### Assigned task
Only lines holding the word "ready" are wanted from the records; copy all of them.

### Provided records

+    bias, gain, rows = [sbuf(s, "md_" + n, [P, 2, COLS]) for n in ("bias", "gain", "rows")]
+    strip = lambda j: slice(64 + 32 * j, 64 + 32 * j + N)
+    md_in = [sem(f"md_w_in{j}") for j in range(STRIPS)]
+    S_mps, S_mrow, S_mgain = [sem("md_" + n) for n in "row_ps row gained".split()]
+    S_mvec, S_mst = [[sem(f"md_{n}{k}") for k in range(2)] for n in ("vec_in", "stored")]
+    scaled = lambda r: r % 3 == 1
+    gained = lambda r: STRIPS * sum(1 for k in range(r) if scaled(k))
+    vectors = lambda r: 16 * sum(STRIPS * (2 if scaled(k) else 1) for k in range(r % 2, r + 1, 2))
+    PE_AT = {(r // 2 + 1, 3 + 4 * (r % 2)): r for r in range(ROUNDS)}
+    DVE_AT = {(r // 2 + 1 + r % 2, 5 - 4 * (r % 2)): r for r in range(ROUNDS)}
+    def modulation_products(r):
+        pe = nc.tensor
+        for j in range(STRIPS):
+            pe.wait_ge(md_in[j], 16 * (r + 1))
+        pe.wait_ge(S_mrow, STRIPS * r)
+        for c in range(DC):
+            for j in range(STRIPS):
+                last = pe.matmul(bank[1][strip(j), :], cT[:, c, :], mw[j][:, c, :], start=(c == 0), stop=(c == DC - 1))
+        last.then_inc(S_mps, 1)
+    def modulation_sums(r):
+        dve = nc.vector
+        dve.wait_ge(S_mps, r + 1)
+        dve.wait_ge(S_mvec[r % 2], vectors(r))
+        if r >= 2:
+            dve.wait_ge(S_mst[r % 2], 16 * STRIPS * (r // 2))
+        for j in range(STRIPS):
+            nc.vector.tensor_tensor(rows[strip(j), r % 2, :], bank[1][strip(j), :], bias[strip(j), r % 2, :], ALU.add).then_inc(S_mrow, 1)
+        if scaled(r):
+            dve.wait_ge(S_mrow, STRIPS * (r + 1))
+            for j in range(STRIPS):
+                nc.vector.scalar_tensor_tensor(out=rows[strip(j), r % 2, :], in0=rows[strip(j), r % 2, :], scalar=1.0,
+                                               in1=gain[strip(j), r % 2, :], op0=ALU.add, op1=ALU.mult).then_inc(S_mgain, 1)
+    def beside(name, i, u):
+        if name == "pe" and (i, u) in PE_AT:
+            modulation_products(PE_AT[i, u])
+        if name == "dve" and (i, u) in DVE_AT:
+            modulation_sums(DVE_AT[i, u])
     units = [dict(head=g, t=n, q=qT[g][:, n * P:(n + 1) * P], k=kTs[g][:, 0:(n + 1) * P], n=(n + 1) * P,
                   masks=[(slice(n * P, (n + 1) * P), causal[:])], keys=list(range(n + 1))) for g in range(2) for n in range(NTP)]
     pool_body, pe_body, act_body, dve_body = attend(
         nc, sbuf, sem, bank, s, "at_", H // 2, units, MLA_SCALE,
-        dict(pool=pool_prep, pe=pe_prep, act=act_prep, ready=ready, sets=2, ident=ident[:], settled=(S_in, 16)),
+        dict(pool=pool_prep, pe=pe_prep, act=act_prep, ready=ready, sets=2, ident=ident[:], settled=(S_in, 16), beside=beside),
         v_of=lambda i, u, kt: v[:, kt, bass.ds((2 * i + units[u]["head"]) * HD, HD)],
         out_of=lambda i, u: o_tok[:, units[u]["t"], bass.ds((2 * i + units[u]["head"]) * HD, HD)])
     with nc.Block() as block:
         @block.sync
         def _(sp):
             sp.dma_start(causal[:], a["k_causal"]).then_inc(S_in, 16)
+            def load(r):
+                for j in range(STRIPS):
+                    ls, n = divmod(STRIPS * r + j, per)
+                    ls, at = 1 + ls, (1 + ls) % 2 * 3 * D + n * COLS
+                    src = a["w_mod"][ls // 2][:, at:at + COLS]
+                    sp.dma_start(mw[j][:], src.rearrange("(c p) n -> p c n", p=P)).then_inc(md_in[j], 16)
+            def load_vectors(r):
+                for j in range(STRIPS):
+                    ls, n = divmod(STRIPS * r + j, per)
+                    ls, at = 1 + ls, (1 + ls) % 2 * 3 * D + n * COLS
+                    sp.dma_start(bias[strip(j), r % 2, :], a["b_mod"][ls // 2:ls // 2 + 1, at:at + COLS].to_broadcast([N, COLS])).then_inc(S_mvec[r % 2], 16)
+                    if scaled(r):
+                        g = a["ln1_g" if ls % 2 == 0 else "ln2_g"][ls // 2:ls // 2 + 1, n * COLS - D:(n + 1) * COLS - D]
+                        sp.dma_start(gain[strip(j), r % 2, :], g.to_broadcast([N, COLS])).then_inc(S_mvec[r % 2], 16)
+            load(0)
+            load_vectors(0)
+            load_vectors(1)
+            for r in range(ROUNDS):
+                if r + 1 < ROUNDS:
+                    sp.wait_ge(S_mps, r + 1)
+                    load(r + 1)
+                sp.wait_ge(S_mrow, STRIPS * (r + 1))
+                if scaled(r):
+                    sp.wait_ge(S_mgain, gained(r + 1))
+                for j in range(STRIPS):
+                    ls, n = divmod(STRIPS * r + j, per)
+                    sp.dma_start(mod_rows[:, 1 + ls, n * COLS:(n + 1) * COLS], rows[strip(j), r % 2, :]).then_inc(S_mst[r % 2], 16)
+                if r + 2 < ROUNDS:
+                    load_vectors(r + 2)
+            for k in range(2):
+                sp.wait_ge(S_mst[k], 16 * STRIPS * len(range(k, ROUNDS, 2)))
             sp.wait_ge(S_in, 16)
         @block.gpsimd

### Task result
-        dict(pool=pool_prep, pe=pe_prep, act=act_prep, ready=ready, sets=2, ident=ident[:], settled=(S_in, 16)),
+        dict(pool=pool_prep, pe=pe_prep, act=act_prep, ready=ready, sets=2, ident=ident[:], settled=(S_in, 16), beside=beside),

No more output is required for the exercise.